* What you have to do *
Using the data beneath this instruction, retype only the lines from the one that contains "nrm(ks[6], (DEPTH, 6" down to the one that contains "CHUNK, CHUNK), CHUNK", both included, exactly as they appear.

* Listed records *

┌──

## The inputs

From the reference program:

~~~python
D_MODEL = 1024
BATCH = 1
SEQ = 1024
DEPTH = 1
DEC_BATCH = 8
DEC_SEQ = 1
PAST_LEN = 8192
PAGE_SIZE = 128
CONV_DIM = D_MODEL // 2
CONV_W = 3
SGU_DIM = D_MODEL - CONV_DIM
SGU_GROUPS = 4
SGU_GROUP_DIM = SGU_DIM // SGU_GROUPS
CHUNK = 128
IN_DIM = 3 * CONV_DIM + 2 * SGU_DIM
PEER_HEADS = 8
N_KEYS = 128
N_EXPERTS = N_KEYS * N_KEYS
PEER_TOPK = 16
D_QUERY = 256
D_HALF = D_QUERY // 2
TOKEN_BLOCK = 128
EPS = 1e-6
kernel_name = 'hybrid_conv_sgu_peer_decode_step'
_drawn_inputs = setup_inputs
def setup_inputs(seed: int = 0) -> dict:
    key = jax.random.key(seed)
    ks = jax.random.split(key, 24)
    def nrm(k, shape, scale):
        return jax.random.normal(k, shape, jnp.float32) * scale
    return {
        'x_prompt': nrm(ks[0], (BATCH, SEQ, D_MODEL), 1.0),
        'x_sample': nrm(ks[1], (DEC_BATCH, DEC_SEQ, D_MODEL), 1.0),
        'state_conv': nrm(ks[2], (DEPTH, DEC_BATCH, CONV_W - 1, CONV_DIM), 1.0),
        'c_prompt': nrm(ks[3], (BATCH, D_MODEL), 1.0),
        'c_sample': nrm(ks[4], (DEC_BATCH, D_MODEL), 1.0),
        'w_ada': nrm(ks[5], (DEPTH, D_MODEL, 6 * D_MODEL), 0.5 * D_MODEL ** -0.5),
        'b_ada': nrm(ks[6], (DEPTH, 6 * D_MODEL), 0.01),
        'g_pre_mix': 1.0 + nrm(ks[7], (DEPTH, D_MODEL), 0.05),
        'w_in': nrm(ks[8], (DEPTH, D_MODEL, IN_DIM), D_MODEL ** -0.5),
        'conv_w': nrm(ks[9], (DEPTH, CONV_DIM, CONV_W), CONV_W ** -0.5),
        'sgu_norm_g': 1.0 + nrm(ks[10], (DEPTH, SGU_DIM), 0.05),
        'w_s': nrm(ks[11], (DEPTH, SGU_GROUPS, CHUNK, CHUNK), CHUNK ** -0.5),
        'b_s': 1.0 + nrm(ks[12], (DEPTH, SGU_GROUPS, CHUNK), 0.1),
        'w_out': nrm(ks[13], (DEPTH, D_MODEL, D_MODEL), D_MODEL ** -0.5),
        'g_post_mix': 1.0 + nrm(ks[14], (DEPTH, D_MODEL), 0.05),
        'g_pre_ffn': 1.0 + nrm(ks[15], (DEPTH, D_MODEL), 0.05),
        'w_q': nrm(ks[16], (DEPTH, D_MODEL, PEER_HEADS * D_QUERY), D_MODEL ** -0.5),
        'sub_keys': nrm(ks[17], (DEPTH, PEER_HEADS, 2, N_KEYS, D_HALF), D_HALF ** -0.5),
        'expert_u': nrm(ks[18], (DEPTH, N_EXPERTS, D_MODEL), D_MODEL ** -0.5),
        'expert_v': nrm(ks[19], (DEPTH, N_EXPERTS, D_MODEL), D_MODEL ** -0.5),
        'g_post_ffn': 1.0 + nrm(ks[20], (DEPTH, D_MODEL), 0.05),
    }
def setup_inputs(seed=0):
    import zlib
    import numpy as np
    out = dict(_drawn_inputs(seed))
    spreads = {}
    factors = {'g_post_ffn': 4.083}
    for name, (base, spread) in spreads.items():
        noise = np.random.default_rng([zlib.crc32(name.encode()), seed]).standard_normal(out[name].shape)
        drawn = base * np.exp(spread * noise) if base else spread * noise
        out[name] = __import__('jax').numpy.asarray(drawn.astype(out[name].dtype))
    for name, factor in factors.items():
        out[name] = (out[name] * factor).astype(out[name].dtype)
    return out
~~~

└──

* Answer to the exercise *
        'b_ada': nrm(ks[6], (DEPTH, 6 * D_MODEL), 0.01),
        'g_pre_mix': 1.0 + nrm(ks[7], (DEPTH, D_MODEL), 0.05),
        'w_in': nrm(ks[8], (DEPTH, D_MODEL, IN_DIM), D_MODEL ** -0.5),
        'conv_w': nrm(ks[9], (DEPTH, CONV_DIM, CONV_W), CONV_W ** -0.5),
        'sgu_norm_g': 1.0 + nrm(ks[10], (DEPTH, SGU_DIM), 0.05),
        'w_s': nrm(ks[11], (DEPTH, SGU_GROUPS, CHUNK, CHUNK), CHUNK ** -0.5),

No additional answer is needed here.